- **Task directions**
In the entries below, which lines run from the one containing "## Which parts matter" to the one containing "The wait at"? Copy exactly those lines, ends included, and no others.

[The data Boundary: Start]

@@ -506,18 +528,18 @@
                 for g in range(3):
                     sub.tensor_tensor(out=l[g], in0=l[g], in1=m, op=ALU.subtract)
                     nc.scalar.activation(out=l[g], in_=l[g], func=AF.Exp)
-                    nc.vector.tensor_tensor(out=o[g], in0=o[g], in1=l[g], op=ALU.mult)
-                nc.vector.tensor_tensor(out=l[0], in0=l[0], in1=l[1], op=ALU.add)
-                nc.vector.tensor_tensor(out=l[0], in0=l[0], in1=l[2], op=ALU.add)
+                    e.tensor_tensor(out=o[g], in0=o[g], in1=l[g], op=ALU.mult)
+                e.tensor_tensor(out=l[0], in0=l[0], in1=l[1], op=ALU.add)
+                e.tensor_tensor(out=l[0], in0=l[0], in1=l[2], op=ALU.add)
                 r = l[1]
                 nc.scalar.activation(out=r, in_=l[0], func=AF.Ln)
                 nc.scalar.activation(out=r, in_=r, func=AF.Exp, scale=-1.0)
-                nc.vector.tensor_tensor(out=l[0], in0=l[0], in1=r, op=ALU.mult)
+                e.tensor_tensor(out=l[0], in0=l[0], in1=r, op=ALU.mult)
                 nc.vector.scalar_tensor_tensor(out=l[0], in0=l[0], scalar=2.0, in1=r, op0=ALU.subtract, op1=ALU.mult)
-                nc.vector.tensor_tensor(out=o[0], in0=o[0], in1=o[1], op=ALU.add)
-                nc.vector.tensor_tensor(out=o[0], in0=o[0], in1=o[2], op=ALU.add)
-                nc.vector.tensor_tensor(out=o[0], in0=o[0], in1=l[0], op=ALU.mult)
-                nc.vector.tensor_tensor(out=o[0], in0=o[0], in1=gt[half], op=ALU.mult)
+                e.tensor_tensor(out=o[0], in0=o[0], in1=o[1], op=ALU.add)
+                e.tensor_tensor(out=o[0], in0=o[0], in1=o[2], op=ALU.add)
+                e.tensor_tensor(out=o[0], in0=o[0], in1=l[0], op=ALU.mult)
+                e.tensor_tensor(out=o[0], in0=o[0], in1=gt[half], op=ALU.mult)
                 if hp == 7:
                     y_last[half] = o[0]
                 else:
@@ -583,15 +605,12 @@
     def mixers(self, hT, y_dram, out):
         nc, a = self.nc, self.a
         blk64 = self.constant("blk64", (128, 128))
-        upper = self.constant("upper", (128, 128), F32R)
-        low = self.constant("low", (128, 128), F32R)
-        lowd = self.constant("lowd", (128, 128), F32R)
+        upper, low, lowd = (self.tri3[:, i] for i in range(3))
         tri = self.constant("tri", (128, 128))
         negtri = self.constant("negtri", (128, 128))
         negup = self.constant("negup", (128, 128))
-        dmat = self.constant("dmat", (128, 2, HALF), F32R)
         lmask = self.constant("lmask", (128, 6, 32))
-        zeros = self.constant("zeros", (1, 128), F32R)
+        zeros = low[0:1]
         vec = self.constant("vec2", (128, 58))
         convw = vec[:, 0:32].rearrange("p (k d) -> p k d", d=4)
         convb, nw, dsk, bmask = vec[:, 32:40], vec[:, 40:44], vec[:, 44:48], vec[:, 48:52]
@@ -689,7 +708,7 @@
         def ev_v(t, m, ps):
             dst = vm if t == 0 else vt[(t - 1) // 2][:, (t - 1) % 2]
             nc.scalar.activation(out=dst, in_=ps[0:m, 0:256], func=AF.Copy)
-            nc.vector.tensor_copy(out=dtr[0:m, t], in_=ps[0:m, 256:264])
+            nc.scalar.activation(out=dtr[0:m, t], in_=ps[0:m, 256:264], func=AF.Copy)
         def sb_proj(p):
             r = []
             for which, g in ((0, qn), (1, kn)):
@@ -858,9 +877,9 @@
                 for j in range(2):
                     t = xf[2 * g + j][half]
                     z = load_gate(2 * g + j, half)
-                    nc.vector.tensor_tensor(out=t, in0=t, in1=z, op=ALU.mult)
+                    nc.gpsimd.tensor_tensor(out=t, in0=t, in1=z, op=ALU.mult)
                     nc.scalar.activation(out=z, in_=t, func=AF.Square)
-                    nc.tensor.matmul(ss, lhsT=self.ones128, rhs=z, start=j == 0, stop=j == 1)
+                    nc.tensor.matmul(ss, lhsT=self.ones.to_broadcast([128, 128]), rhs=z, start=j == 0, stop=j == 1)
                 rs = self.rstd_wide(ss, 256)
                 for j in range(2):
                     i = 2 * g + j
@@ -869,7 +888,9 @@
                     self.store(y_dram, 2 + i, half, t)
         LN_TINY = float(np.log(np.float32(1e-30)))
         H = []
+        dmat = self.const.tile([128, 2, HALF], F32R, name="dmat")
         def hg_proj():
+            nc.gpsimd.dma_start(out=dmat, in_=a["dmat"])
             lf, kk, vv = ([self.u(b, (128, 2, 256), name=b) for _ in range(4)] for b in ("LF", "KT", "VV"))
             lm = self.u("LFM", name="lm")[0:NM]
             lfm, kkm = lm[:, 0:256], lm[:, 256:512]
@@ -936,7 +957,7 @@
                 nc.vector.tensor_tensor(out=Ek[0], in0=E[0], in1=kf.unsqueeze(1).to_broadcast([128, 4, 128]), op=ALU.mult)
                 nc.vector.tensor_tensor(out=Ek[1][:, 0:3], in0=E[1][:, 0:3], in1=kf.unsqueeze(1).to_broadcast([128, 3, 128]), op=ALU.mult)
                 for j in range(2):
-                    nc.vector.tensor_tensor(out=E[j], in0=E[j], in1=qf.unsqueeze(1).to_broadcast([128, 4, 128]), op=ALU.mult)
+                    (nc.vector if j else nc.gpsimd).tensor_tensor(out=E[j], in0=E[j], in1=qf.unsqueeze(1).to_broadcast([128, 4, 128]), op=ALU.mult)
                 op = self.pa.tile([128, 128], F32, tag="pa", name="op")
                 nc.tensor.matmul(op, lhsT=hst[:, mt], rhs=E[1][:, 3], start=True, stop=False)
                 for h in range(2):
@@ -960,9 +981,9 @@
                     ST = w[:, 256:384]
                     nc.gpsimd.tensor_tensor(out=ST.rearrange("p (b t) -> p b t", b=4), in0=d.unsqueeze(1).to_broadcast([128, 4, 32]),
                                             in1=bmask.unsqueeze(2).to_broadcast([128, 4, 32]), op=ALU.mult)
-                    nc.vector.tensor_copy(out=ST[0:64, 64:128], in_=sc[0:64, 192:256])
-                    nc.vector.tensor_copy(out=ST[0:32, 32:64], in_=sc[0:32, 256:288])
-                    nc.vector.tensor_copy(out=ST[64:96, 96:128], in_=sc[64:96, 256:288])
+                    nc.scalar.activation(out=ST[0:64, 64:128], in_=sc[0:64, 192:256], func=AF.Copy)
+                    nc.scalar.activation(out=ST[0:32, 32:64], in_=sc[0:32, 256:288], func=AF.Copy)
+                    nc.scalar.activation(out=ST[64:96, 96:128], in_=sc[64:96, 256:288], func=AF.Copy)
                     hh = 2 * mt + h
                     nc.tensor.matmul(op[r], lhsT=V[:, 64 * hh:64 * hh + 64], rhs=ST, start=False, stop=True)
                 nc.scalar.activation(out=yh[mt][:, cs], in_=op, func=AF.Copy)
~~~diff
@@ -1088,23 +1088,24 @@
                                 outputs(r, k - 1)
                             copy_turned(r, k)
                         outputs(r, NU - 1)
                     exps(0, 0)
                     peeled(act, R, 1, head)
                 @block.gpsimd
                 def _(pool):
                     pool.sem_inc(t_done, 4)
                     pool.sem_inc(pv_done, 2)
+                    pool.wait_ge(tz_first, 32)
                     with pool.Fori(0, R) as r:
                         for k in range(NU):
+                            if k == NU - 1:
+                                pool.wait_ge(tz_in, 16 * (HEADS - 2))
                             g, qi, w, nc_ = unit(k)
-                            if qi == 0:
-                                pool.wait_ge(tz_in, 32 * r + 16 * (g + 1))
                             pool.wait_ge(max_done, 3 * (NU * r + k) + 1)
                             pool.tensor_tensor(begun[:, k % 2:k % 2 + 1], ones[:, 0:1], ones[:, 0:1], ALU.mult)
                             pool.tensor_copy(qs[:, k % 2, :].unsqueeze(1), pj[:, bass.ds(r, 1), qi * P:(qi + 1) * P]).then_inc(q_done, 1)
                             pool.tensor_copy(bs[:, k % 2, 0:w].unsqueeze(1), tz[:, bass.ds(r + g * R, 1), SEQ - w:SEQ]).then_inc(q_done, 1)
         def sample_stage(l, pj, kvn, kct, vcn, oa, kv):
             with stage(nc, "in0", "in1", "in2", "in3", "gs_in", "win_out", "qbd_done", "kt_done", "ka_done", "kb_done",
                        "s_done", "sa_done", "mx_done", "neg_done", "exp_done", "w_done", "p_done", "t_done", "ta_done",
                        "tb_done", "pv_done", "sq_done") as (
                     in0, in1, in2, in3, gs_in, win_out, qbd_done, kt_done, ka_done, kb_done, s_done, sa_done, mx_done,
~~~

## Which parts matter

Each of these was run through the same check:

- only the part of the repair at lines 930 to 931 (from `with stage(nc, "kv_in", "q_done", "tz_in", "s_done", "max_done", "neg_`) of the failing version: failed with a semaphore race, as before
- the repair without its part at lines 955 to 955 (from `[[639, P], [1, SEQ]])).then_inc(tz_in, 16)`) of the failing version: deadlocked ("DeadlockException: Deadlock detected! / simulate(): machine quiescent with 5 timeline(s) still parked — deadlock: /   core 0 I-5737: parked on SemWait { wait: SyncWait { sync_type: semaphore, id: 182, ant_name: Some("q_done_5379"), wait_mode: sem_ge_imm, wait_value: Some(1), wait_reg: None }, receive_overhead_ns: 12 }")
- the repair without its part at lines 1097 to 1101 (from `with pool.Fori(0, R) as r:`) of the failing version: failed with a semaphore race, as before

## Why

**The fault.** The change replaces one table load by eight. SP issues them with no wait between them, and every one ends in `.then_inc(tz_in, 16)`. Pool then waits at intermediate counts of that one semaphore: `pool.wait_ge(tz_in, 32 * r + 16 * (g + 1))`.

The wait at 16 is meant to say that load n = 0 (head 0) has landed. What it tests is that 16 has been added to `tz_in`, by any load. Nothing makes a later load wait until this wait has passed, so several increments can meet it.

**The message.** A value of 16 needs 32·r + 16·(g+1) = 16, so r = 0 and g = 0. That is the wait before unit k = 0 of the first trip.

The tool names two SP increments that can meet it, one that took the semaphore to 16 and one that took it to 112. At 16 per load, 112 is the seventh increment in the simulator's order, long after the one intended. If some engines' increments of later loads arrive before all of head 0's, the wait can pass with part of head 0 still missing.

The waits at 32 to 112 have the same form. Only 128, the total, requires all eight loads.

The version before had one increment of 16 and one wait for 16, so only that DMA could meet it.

[The data Boundary: End]

- **Exercise answer**
## Which parts matter

Each of these was run through the same check:

- only the part of the repair at lines 930 to 931 (from `with stage(nc, "kv_in", "q_done", "tz_in", "s_done", "max_done", "neg_`) of the failing version: failed with a semaphore race, as before
- the repair without its part at lines 955 to 955 (from `[[639, P], [1, SEQ]])).then_inc(tz_in, 16)`) of the failing version: deadlocked ("DeadlockException: Deadlock detected! / simulate(): machine quiescent with 5 timeline(s) still parked — deadlock: /   core 0 I-5737: parked on SemWait { wait: SyncWait { sync_type: semaphore, id: 182, ant_name: Some("q_done_5379"), wait_mode: sem_ge_imm, wait_value: Some(1), wait_reg: None }, receive_overhead_ns: 12 }")
- the repair without its part at lines 1097 to 1101 (from `with pool.Fori(0, R) as r:`) of the failing version: failed with a semaphore race, as before

## Why

**The fault.** The change replaces one table load by eight. SP issues them with no wait between them, and every one ends in `.then_inc(tz_in, 16)`. Pool then waits at intermediate counts of that one semaphore: `pool.wait_ge(tz_in, 32 * r + 16 * (g + 1))`.

The wait at 16 is meant to say that load n = 0 (head 0) has landed. What it tests is that 16 has been added to `tz_in`, by any load. Nothing makes a later load wait until this wait has passed, so several increments can meet it.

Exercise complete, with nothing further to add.